[Data to examine]
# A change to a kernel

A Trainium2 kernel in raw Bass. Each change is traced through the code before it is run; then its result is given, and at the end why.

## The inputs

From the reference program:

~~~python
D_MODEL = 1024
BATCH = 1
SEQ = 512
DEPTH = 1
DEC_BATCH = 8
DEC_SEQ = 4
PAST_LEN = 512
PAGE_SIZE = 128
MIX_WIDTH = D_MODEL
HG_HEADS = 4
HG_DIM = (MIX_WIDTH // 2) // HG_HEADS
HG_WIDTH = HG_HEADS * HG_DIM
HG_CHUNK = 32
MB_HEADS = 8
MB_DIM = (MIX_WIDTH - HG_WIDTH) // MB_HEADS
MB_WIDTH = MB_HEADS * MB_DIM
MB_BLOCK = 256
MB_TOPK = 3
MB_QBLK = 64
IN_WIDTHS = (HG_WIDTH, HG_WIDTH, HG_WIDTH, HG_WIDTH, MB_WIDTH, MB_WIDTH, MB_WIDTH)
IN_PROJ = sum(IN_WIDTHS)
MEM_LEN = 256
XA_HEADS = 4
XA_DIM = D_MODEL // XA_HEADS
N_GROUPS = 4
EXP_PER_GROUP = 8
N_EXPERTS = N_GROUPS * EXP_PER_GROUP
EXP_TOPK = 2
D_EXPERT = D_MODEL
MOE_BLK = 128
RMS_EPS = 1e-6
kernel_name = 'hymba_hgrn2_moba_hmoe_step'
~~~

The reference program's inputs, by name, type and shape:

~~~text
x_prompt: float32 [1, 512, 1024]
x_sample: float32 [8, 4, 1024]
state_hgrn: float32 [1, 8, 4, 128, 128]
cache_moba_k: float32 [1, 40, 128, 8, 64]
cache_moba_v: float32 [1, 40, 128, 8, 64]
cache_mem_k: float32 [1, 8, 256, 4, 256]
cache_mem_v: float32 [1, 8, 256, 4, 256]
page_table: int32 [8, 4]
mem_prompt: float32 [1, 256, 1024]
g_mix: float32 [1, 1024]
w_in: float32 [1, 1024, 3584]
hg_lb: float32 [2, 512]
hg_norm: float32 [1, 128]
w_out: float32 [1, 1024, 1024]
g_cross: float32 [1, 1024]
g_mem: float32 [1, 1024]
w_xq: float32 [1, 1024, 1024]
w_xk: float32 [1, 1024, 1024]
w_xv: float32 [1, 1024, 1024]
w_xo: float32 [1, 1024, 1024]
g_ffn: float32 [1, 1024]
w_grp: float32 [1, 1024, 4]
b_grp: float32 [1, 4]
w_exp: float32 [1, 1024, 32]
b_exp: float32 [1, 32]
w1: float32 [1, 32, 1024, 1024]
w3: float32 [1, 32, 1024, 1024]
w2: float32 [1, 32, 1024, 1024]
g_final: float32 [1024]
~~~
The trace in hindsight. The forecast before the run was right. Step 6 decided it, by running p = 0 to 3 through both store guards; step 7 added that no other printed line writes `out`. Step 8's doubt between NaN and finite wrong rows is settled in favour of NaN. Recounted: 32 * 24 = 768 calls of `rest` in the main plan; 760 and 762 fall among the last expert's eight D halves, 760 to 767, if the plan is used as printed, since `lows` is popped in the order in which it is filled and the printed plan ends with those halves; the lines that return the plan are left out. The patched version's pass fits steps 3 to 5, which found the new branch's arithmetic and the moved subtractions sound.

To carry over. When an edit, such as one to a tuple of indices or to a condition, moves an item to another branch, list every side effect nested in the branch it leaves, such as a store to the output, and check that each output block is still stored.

[Your objective] Make an exact copy of all the data.

[Answer to the exercise]
# A change to a kernel

A Trainium2 kernel in raw Bass. Each change is traced through the code before it is run; then its result is given, and at the end why.

## The inputs

From the reference program:

~~~python
D_MODEL = 1024
BATCH = 1
SEQ = 512
DEPTH = 1
DEC_BATCH = 8
DEC_SEQ = 4
PAST_LEN = 512
PAGE_SIZE = 128
MIX_WIDTH = D_MODEL
HG_HEADS = 4
HG_DIM = (MIX_WIDTH // 2) // HG_HEADS
HG_WIDTH = HG_HEADS * HG_DIM
HG_CHUNK = 32
MB_HEADS = 8
MB_DIM = (MIX_WIDTH - HG_WIDTH) // MB_HEADS
MB_WIDTH = MB_HEADS * MB_DIM
MB_BLOCK = 256
MB_TOPK = 3
MB_QBLK = 64
IN_WIDTHS = (HG_WIDTH, HG_WIDTH, HG_WIDTH, HG_WIDTH, MB_WIDTH, MB_WIDTH, MB_WIDTH)
IN_PROJ = sum(IN_WIDTHS)
MEM_LEN = 256
XA_HEADS = 4
XA_DIM = D_MODEL // XA_HEADS
N_GROUPS = 4
EXP_PER_GROUP = 8
N_EXPERTS = N_GROUPS * EXP_PER_GROUP
EXP_TOPK = 2
D_EXPERT = D_MODEL
MOE_BLK = 128
RMS_EPS = 1e-6
kernel_name = 'hymba_hgrn2_moba_hmoe_step'
~~~

The reference program's inputs, by name, type and shape:

~~~text
x_prompt: float32 [1, 512, 1024]
x_sample: float32 [8, 4, 1024]
state_hgrn: float32 [1, 8, 4, 128, 128]
cache_moba_k: float32 [1, 40, 128, 8, 64]
cache_moba_v: float32 [1, 40, 128, 8, 64]
cache_mem_k: float32 [1, 8, 256, 4, 256]
cache_mem_v: float32 [1, 8, 256, 4, 256]
page_table: int32 [8, 4]
mem_prompt: float32 [1, 256, 1024]
g_mix: float32 [1, 1024]
w_in: float32 [1, 1024, 3584]
hg_lb: float32 [2, 512]
hg_norm: float32 [1, 128]
w_out: float32 [1, 1024, 1024]
g_cross: float32 [1, 1024]
g_mem: float32 [1, 1024]
w_xq: float32 [1, 1024, 1024]
w_xk: float32 [1, 1024, 1024]
w_xv: float32 [1, 1024, 1024]
w_xo: float32 [1, 1024, 1024]
g_ffn: float32 [1, 1024]
w_grp: float32 [1, 1024, 4]
b_grp: float32 [1, 4]
w_exp: float32 [1, 1024, 32]
b_exp: float32 [1, 32]
w1: float32 [1, 32, 1024, 1024]
w3: float32 [1, 32, 1024, 1024]
w2: float32 [1, 32, 1024, 1024]
g_final: float32 [1024]
~~~
The trace in hindsight. The forecast before the run was right. Step 6 decided it, by running p = 0 to 3 through both store guards; step 7 added that no other printed line writes `out`. Step 8's doubt between NaN and finite wrong rows is settled in favour of NaN. Recounted: 32 * 24 = 768 calls of `rest` in the main plan; 760 and 762 fall among the last expert's eight D halves, 760 to 767, if the plan is used as printed, since `lows` is popped in the order in which it is filled and the printed plan ends with those halves; the lines that return the plan are left out. The patched version's pass fits steps 3 to 5, which found the new branch's arithmetic and the moved subtractions sound.

To carry over. When an edit, such as one to a tuple of indices or to a condition, moves an item to another branch, list every side effect nested in the branch it leaves, such as a store to the output, and check that each output block is still stored.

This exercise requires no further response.